- WHAT THE TASK REQUIRES -
Return, from the material below, each line in which the word "Some" is present.

- SUPPLIED MATERIAL -
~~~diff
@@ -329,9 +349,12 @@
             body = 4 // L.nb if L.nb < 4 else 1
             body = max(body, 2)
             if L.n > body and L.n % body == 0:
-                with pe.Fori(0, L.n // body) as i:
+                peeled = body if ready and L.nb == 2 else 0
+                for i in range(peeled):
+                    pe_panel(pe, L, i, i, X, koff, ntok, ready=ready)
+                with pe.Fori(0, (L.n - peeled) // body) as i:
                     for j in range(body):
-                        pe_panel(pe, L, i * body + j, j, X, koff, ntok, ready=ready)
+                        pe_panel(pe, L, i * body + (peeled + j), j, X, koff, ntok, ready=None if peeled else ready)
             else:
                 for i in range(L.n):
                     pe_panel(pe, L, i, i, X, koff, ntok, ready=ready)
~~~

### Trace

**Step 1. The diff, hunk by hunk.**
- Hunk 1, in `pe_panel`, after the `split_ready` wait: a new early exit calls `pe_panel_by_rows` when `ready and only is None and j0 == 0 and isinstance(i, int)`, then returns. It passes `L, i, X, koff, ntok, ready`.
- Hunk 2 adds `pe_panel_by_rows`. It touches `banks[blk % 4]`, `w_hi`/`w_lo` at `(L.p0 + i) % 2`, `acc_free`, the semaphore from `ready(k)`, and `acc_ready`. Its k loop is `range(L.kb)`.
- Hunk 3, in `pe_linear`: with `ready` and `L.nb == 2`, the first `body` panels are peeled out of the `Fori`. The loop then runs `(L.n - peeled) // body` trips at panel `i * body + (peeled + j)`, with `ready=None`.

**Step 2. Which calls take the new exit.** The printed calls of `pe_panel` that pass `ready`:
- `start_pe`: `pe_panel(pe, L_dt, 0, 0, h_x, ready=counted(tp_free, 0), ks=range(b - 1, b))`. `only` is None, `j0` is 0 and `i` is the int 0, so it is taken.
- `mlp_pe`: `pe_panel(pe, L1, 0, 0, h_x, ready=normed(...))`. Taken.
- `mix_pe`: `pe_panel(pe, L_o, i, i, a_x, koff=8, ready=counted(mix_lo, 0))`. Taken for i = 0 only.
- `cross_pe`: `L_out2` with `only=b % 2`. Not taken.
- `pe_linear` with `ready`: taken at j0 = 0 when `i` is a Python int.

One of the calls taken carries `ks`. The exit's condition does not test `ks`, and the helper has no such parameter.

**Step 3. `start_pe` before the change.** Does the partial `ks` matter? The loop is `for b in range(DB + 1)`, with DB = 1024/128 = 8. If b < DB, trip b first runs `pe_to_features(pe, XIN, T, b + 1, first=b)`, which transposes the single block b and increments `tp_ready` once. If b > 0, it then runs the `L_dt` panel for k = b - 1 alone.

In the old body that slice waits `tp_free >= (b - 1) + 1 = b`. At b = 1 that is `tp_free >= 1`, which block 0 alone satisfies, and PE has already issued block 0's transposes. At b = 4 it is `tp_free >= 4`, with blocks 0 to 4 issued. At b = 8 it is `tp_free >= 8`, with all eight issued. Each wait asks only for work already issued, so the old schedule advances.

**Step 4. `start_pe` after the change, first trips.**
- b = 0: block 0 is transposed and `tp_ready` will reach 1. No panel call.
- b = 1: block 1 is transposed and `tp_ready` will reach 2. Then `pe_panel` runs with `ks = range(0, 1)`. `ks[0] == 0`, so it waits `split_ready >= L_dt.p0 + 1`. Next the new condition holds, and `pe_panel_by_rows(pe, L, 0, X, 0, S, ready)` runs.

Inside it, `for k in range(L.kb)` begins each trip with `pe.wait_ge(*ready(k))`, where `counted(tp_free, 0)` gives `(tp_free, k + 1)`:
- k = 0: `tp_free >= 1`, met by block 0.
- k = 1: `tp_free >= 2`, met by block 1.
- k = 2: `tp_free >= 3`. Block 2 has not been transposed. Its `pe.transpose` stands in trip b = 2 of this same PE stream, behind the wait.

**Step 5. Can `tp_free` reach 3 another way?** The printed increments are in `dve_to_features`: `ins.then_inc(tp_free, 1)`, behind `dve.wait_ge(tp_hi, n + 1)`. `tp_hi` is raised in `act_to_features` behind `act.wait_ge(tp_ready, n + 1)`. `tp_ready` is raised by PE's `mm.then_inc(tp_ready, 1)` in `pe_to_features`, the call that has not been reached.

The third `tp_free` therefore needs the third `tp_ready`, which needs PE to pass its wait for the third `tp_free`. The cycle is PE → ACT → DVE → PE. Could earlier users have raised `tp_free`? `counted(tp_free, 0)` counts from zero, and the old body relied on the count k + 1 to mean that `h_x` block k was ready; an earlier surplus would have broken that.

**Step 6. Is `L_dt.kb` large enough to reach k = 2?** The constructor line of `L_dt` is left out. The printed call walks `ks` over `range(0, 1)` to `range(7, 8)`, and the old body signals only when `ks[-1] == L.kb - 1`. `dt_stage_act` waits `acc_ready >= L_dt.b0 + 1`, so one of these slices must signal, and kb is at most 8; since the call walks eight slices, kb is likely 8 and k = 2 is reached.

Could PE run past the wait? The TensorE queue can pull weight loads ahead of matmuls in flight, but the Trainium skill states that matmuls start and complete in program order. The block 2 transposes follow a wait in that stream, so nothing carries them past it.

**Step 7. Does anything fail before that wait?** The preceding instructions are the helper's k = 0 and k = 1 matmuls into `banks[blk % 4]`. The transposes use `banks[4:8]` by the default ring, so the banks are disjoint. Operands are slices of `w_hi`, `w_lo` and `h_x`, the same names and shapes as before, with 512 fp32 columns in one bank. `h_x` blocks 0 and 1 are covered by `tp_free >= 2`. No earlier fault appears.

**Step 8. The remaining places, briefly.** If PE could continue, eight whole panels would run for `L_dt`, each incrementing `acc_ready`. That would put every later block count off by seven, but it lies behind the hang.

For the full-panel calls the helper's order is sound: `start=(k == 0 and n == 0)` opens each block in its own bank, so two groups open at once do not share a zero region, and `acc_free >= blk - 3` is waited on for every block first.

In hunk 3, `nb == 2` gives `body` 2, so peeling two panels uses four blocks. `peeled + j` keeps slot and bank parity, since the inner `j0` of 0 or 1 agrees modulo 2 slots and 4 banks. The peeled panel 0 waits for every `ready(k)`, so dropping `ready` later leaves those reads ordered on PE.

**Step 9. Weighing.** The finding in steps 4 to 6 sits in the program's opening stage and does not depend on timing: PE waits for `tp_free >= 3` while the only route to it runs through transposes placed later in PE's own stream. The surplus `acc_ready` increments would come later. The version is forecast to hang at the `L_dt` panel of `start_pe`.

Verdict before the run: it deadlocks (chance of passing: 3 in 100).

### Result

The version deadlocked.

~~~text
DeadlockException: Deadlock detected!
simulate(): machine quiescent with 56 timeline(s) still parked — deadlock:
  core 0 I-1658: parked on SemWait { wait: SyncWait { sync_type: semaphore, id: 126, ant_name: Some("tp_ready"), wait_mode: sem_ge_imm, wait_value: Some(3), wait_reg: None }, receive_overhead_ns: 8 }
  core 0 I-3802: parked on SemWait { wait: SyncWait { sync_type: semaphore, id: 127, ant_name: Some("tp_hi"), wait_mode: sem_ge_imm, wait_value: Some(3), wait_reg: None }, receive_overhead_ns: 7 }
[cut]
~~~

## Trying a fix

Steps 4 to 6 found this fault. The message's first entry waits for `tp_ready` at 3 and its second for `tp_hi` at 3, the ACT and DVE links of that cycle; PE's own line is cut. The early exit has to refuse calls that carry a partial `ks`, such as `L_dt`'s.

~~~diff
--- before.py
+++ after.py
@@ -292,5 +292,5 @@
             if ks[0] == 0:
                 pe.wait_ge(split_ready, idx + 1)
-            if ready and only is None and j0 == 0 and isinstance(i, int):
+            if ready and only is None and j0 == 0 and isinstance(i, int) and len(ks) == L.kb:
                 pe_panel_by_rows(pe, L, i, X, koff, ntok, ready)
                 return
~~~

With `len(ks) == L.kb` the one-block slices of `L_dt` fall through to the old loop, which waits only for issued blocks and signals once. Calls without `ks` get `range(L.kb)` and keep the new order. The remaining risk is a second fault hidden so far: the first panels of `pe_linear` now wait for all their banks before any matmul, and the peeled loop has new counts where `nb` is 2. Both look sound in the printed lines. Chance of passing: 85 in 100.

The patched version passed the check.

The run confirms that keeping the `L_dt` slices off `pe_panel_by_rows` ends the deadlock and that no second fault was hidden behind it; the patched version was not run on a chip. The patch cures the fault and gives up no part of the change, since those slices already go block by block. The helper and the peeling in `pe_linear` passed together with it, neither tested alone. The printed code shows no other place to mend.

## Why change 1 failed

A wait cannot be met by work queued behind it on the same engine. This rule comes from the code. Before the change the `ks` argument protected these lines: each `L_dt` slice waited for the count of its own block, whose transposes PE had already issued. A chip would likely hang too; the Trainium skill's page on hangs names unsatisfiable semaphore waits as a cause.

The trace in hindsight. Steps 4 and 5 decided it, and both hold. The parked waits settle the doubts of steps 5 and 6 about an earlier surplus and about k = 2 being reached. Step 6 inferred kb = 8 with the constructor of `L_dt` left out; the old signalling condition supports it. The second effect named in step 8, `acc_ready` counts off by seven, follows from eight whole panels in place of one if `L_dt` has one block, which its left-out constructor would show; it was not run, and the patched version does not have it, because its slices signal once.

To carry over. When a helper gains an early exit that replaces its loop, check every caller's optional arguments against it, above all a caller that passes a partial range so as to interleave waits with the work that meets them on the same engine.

- ANSWER TO THE EXERCISE -
  core 0 I-1658: parked on SemWait { wait: SyncWait { sync_type: semaphore, id: 126, ant_name: Some("tp_ready"), wait_mode: sem_ge_imm, wait_value: Some(3), wait_reg: None }, receive_overhead_ns: 8 }
  core 0 I-3802: parked on SemWait { wait: SyncWait { sync_type: semaphore, id: 127, ant_name: Some("tp_hi"), wait_mode: sem_ge_imm, wait_value: Some(3), wait_reg: None }, receive_overhead_ns: 7 }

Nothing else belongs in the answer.